RECORDS SHOWN:
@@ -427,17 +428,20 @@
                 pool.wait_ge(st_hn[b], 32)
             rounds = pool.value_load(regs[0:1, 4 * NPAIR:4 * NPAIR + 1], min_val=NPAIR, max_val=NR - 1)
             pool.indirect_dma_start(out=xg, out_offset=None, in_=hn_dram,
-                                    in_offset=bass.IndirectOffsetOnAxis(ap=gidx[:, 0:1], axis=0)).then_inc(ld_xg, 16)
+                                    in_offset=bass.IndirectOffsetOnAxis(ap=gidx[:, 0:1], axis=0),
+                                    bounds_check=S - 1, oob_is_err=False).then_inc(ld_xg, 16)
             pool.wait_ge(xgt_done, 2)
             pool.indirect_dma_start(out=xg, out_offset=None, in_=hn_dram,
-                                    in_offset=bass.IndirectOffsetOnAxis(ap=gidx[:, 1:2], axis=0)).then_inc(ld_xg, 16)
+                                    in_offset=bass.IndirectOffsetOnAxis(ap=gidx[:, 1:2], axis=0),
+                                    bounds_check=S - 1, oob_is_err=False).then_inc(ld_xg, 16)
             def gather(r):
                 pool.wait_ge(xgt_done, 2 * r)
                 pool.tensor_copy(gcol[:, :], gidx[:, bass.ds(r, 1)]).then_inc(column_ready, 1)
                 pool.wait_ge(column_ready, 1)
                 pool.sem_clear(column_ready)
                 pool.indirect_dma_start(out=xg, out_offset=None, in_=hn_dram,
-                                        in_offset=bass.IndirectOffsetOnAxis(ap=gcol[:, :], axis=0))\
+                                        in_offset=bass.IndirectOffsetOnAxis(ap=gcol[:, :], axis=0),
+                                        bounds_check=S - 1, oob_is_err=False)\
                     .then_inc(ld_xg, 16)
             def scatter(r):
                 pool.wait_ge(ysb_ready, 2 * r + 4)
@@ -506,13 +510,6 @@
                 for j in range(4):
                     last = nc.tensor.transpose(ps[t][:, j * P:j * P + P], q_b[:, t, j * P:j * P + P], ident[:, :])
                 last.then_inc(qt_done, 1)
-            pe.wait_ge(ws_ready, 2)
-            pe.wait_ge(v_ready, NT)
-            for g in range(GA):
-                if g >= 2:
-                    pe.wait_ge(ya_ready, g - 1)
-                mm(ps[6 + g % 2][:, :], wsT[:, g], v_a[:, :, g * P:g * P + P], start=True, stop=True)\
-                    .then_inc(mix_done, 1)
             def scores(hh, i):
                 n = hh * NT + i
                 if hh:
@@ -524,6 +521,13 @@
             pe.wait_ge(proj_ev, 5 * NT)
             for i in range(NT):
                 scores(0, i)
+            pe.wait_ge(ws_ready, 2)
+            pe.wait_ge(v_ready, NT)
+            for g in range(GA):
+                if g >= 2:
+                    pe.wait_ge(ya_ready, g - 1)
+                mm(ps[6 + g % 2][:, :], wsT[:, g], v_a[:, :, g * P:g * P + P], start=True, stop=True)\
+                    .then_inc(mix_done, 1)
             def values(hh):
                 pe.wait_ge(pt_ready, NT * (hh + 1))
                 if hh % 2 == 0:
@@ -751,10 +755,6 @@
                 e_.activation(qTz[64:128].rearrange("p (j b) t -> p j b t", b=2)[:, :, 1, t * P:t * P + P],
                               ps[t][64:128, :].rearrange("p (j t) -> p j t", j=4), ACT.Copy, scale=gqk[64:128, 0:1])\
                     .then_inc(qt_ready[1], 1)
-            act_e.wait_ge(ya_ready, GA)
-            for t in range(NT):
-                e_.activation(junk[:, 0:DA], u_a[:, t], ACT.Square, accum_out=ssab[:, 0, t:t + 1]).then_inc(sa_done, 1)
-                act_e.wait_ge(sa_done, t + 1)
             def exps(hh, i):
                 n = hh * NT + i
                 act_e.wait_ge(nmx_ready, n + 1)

YOUR INSTRUCTIONS:
Using the listing, filter for "gidx" and return the matching lines.

ANSWER TO THIS PROBLEM:
-                                    in_offset=bass.IndirectOffsetOnAxis(ap=gidx[:, 0:1], axis=0)).then_inc(ld_xg, 16)
+                                    in_offset=bass.IndirectOffsetOnAxis(ap=gidx[:, 0:1], axis=0),
-                                    in_offset=bass.IndirectOffsetOnAxis(ap=gidx[:, 1:2], axis=0)).then_inc(ld_xg, 16)
+                                    in_offset=bass.IndirectOffsetOnAxis(ap=gidx[:, 1:2], axis=0),
                 pool.tensor_copy(gcol[:, :], gidx[:, bass.ds(r, 1)]).then_inc(column_ready, 1)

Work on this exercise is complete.